Extracted records
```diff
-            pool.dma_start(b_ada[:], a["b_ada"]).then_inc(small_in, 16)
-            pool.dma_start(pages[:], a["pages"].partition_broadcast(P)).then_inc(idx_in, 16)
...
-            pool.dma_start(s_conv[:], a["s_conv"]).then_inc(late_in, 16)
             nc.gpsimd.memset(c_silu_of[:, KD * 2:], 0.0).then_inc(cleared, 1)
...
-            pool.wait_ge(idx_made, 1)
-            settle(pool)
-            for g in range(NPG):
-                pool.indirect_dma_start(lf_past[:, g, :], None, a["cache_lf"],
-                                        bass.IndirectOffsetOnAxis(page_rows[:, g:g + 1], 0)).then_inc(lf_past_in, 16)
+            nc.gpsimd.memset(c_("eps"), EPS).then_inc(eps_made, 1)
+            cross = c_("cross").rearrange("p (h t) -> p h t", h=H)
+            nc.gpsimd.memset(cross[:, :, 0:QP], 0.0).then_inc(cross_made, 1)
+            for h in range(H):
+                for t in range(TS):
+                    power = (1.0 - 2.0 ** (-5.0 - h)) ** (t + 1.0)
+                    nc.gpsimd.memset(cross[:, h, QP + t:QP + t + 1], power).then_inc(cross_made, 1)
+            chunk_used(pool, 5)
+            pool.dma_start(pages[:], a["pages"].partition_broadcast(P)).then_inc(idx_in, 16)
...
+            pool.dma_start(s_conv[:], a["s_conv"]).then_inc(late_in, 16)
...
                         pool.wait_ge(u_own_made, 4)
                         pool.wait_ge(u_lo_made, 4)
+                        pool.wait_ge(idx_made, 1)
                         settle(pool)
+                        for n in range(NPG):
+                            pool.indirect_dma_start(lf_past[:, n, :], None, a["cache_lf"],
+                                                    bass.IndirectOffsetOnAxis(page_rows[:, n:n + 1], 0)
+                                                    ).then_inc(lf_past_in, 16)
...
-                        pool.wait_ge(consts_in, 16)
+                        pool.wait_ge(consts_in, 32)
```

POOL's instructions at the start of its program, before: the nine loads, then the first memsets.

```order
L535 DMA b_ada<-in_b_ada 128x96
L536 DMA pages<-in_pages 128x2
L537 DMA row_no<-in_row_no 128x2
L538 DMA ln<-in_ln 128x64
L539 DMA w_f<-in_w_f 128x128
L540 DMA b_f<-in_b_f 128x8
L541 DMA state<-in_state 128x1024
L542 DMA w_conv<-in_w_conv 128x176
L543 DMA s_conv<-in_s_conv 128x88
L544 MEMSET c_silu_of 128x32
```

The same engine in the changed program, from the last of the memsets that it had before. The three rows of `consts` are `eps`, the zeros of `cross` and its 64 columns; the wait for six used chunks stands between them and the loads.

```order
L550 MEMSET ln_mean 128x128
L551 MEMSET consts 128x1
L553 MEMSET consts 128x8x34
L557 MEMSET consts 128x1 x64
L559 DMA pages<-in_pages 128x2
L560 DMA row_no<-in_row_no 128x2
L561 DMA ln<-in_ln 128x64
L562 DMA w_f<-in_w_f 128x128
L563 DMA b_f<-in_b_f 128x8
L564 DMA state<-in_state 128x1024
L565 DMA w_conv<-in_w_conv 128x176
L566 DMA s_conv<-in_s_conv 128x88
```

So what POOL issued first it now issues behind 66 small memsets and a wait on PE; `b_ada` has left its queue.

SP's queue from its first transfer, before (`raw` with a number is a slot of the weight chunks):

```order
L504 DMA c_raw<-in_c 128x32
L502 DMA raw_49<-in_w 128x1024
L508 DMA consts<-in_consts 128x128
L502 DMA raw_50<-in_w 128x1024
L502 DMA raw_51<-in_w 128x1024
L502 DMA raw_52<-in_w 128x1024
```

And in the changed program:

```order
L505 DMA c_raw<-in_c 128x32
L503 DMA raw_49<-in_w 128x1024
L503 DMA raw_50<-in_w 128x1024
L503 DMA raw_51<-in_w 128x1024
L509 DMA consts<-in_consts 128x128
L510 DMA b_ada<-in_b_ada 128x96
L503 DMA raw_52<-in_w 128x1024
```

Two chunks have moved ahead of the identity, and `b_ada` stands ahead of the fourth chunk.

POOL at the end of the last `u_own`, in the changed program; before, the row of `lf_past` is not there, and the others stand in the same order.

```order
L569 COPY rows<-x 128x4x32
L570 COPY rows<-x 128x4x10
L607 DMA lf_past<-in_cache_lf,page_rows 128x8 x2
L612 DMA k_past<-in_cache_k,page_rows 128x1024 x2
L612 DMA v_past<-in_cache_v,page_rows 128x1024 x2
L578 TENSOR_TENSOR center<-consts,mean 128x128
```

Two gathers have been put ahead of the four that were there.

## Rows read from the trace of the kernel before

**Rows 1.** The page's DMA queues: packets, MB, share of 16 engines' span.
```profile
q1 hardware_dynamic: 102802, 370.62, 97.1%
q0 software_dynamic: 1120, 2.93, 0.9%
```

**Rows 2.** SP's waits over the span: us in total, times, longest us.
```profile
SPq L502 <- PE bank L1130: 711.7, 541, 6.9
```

• _EXERCISE AIM_: Search the records above for the word "chunks" and give the number of lines where it occurs, nothing else.

• _FINAL ANSWER_: 3